### Work request:
Set down exactly, from the records below, the line with "(0, 1), due)" through the line with "t, t.name, due)", and nothing else.
[Listed records — start]
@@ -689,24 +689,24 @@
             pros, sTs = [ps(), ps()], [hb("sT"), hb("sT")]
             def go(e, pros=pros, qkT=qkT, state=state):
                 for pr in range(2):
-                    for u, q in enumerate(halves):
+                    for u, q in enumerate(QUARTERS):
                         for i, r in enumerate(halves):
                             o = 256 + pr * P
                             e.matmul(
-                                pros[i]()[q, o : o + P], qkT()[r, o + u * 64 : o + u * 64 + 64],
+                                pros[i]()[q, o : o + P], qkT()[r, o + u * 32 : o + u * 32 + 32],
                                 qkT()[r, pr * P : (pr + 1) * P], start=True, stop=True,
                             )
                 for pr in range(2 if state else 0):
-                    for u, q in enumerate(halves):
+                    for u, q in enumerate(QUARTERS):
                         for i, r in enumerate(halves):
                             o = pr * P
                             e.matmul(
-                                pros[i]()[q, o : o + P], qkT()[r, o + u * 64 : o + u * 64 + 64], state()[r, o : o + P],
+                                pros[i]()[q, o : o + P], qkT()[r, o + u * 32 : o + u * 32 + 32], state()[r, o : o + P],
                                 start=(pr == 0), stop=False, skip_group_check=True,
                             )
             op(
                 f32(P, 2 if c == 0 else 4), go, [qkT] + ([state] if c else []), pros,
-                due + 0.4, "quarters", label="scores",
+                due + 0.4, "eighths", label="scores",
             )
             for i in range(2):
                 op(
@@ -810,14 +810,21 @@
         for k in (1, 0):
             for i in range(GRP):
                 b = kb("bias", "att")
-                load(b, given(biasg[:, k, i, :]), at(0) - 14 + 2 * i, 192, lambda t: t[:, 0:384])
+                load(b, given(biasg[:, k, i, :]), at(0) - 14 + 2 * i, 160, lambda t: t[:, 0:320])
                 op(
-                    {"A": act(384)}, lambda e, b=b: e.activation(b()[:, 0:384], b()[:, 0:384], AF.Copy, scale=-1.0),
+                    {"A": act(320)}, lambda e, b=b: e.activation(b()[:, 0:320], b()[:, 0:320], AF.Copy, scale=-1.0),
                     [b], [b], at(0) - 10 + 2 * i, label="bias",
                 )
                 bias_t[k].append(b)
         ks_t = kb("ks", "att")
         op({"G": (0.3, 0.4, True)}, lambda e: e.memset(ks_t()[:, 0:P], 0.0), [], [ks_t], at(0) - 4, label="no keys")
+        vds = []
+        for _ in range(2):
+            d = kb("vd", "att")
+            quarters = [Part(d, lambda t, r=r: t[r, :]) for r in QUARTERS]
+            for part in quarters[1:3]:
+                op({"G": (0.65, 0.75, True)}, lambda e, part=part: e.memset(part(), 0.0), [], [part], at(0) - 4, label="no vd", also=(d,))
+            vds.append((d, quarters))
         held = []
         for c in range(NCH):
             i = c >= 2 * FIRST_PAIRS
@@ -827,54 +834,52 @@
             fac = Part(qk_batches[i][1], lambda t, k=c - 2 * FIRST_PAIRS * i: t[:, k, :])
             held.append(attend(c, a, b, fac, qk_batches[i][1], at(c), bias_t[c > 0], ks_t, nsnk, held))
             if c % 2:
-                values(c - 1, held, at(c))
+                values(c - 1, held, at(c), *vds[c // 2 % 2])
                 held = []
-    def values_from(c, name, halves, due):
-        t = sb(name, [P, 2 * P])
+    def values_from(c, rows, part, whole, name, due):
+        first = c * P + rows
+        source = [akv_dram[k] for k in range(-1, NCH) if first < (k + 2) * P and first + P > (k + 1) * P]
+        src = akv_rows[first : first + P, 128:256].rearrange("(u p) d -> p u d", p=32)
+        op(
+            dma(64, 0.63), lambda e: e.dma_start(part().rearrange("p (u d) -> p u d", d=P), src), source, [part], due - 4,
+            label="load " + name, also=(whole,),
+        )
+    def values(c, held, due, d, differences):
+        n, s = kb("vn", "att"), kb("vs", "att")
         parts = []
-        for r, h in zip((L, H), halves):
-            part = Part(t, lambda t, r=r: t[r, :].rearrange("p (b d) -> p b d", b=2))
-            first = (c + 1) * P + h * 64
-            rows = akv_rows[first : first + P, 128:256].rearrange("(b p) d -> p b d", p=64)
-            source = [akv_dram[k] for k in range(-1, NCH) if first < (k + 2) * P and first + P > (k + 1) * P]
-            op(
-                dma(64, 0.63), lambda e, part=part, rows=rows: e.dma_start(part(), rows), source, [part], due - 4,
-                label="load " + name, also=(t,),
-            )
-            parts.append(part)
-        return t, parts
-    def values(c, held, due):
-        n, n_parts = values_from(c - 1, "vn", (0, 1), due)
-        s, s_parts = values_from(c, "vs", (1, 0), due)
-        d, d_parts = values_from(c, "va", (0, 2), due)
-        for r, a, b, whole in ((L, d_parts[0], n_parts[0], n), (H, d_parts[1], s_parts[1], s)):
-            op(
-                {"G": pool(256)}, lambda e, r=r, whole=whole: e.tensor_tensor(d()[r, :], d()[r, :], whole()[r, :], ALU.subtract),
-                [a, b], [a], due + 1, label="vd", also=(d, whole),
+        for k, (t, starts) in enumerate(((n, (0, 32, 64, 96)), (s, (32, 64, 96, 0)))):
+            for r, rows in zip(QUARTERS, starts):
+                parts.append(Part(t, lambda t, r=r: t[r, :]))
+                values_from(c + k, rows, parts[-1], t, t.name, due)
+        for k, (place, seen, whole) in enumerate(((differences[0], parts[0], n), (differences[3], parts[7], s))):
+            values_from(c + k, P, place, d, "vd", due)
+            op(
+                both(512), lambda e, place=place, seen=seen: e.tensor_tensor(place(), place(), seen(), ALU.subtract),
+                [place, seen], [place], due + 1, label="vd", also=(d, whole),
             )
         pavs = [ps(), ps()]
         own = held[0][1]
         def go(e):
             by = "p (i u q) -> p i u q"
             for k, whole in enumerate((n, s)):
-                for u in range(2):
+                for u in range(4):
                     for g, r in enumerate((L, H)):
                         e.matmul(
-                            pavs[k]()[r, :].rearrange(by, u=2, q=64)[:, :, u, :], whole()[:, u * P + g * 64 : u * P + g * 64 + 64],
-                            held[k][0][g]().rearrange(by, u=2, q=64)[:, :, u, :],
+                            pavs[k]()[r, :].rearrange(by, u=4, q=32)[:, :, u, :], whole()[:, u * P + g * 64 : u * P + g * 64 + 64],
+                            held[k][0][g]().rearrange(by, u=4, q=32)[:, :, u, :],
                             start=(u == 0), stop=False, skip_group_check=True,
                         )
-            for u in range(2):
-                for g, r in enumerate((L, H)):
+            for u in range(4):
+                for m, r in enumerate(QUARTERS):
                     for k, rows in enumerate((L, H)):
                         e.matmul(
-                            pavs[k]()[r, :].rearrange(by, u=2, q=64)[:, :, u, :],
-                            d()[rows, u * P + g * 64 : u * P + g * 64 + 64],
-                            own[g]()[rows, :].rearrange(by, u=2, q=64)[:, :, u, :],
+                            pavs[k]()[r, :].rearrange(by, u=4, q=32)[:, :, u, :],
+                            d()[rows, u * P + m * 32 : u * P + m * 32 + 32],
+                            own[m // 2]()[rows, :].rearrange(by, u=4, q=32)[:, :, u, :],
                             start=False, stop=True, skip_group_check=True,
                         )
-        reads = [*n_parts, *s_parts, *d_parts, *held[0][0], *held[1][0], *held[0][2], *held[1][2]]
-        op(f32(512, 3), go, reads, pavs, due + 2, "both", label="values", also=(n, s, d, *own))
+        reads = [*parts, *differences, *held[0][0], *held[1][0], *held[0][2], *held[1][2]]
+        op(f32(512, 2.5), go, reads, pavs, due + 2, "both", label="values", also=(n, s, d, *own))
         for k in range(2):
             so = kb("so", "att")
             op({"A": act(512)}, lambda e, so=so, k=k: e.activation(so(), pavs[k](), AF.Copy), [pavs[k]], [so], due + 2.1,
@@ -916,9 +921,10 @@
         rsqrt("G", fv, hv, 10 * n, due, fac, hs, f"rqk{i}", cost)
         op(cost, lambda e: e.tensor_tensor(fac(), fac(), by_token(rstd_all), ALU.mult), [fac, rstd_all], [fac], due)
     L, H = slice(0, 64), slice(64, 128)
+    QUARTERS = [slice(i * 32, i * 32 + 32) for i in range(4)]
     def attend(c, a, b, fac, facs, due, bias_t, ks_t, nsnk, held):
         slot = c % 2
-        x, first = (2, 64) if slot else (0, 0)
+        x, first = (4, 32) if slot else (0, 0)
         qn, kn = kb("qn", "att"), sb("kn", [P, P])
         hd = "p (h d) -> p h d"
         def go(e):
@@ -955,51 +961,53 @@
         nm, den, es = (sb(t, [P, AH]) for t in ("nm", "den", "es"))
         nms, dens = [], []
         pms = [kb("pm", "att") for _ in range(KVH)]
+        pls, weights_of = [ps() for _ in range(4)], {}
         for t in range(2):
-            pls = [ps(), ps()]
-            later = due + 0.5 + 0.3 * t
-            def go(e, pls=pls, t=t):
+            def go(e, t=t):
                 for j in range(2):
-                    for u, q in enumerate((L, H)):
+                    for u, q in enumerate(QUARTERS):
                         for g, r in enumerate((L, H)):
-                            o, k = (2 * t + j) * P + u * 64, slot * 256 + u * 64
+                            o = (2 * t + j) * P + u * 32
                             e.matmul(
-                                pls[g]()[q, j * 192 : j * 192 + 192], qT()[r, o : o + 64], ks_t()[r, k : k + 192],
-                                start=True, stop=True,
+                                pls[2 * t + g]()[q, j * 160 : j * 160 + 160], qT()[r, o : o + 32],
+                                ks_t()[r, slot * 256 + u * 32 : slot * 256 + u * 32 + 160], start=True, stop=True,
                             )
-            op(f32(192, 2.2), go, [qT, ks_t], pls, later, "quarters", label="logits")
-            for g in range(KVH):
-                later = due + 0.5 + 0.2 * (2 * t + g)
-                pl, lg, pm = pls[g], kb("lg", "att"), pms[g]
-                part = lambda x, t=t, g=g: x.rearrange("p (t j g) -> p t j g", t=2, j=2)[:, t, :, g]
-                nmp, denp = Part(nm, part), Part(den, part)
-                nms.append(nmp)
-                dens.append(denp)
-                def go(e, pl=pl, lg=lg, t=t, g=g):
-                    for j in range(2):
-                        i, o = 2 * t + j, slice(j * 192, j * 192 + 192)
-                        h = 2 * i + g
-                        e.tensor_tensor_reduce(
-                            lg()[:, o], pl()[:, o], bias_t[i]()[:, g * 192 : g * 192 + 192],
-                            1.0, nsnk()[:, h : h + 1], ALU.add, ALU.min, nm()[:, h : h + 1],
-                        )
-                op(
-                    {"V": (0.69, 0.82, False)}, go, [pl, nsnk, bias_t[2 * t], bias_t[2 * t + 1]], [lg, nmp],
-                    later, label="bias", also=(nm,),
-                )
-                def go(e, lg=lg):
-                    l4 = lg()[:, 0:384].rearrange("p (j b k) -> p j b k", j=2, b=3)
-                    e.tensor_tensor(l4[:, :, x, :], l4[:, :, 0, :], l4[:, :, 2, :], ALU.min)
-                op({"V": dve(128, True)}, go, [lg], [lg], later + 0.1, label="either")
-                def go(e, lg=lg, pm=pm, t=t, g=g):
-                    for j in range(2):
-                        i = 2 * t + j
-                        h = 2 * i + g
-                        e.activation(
[Listed records — finish]
### Answer for this exercise:
-        n, n_parts = values_from(c - 1, "vn", (0, 1), due)
-        s, s_parts = values_from(c, "vs", (1, 0), due)
-        d, d_parts = values_from(c, "va", (0, 2), due)
-        for r, a, b, whole in ((L, d_parts[0], n_parts[0], n), (H, d_parts[1], s_parts[1], s)):
-            op(
-                {"G": pool(256)}, lambda e, r=r, whole=whole: e.tensor_tensor(d()[r, :], d()[r, :], whole()[r, :], ALU.subtract),
-                [a, b], [a], due + 1, label="vd", also=(d, whole),
+        for k, (t, starts) in enumerate(((n, (0, 32, 64, 96)), (s, (32, 64, 96, 0)))):
+            for r, rows in zip(QUARTERS, starts):
+                parts.append(Part(t, lambda t, r=r: t[r, :]))
+                values_from(c + k, rows, parts[-1], t, t.name, due)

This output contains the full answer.